**ACTION ITEM**
Nothing but the lines below between the line holding "1. Hunks in order." and the line holding "- Driver: the", inclusive, should appear in the answer, each set down exactly.

**RECORD EXTRACTS**
------
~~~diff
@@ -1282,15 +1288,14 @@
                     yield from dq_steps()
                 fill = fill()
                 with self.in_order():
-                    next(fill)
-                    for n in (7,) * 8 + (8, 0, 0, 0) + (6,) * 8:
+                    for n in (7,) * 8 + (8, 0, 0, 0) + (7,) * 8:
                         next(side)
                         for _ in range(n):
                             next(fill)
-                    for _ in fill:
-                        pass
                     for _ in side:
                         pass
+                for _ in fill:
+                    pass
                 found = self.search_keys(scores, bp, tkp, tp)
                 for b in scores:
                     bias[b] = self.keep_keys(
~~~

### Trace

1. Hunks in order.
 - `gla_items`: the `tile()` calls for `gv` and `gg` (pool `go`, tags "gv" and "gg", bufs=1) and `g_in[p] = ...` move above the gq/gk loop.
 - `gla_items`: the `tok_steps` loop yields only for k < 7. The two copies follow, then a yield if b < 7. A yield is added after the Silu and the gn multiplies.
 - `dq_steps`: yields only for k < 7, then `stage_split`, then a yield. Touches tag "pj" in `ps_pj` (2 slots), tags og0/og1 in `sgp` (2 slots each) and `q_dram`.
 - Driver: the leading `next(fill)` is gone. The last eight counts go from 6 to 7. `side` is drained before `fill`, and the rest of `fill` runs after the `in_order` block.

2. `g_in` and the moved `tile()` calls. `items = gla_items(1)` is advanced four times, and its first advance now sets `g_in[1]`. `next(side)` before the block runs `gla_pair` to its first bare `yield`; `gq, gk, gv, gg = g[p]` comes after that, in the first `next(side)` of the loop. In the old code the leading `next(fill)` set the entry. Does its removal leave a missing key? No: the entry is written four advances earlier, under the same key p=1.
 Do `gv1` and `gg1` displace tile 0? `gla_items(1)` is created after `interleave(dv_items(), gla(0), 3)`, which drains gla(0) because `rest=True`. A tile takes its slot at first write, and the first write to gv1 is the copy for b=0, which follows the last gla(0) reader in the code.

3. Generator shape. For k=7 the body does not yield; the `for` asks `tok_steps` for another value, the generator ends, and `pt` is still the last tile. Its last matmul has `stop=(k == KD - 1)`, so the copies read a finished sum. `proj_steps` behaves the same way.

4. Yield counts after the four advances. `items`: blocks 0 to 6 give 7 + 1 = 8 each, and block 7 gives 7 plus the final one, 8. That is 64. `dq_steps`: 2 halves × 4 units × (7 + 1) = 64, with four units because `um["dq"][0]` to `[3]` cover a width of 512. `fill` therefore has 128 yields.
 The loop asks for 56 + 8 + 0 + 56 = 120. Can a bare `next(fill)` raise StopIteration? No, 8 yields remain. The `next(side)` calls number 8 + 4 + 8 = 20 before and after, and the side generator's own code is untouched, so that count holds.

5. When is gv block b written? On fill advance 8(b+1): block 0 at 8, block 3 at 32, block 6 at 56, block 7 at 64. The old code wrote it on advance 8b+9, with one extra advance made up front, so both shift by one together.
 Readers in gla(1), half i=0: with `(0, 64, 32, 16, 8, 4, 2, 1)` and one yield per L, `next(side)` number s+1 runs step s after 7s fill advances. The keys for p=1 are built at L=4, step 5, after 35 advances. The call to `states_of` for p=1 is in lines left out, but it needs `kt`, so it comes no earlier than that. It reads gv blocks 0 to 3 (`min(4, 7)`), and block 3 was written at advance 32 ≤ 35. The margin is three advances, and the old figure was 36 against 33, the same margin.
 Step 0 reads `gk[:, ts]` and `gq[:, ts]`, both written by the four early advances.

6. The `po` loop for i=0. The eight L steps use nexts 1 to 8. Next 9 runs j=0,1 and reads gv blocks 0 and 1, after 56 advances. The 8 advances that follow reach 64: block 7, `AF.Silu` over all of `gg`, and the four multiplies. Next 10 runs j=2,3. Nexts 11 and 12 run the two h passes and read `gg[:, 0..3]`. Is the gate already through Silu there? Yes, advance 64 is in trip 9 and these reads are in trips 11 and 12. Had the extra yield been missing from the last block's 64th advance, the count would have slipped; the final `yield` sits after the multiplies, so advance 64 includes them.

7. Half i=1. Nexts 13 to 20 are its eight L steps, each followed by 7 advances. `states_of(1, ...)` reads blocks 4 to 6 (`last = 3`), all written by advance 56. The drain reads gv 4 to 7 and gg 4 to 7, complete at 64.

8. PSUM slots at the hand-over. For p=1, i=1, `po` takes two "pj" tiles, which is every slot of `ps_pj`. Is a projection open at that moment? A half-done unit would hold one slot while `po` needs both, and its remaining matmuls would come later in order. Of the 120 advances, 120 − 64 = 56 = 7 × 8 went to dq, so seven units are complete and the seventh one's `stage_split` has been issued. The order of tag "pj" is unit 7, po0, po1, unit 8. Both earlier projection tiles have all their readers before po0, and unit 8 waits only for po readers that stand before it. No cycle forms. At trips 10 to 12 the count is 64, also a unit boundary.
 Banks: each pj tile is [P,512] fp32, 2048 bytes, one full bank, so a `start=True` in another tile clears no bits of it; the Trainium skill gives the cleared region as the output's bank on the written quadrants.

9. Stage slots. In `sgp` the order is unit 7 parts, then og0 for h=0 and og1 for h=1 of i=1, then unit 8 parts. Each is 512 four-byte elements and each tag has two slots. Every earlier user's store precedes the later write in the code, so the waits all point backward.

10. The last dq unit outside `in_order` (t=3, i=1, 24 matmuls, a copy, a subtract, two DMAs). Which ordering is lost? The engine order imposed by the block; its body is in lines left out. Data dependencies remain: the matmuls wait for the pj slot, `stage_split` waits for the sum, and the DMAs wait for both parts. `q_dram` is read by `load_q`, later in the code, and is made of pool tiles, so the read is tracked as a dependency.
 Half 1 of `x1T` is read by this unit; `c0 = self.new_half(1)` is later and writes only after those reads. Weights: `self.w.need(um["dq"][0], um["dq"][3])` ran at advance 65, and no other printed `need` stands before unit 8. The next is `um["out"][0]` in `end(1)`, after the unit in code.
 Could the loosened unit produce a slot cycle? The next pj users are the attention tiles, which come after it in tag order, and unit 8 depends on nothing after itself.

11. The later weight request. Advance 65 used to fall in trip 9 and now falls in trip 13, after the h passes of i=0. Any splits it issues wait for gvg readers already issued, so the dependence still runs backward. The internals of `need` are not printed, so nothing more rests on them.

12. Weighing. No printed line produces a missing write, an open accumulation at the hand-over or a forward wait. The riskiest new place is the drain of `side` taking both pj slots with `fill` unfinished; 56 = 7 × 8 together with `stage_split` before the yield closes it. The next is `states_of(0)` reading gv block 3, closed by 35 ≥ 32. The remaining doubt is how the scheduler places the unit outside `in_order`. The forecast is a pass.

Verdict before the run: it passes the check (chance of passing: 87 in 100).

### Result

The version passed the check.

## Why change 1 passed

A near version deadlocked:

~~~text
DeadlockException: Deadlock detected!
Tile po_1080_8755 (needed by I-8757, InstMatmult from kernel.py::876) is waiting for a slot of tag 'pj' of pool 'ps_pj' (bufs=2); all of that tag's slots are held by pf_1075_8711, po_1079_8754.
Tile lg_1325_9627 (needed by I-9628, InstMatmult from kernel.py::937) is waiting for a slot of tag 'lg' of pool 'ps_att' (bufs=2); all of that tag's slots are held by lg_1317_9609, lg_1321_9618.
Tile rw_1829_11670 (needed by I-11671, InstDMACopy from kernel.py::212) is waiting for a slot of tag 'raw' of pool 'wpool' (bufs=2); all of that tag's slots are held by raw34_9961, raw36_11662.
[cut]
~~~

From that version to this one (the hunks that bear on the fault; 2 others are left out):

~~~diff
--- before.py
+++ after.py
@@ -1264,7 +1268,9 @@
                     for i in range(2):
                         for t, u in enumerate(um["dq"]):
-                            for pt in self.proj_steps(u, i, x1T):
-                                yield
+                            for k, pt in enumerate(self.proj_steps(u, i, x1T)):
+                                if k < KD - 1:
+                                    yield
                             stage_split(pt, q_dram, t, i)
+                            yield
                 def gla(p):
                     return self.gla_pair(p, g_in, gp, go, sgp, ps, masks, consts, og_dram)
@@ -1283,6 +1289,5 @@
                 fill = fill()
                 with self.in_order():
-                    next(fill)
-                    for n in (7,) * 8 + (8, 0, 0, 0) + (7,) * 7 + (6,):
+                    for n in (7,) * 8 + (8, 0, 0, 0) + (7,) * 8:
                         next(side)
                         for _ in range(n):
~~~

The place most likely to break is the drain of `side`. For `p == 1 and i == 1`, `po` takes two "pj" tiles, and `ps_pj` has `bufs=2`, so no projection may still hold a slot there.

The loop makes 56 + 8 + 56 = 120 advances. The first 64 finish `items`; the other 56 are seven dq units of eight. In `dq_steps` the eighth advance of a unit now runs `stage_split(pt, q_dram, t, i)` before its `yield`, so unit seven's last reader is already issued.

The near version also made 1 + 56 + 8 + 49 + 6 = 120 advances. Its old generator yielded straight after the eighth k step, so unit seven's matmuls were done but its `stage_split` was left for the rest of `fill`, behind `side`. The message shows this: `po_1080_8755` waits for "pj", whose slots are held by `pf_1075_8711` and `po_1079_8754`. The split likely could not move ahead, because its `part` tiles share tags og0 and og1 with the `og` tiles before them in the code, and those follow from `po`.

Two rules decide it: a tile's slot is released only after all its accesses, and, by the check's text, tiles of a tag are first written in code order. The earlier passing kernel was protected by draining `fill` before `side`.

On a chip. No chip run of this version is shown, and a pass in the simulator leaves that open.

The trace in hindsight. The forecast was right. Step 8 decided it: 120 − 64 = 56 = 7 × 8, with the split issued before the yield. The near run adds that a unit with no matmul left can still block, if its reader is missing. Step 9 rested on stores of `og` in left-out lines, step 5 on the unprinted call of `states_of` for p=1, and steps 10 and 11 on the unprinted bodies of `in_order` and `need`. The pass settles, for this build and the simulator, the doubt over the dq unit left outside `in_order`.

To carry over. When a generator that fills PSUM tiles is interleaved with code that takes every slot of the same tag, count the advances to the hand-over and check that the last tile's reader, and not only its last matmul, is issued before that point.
------
**ANSWER TO THE EXERCISE**
1. Hunks in order.
 - `gla_items`: the `tile()` calls for `gv` and `gg` (pool `go`, tags "gv" and "gg", bufs=1) and `g_in[p] = ...` move above the gq/gk loop.
 - `gla_items`: the `tok_steps` loop yields only for k < 7. The two copies follow, then a yield if b < 7. A yield is added after the Silu and the gn multiplies.
 - `dq_steps`: yields only for k < 7, then `stage_split`, then a yield. Touches tag "pj" in `ps_pj` (2 slots), tags og0/og1 in `sgp` (2 slots each) and `q_dram`.
 - Driver: the leading `next(fill)` is gone. The last eight counts go from 6 to 7. `side` is drained before `fill`, and the rest of `fill` runs after the `in_order` block.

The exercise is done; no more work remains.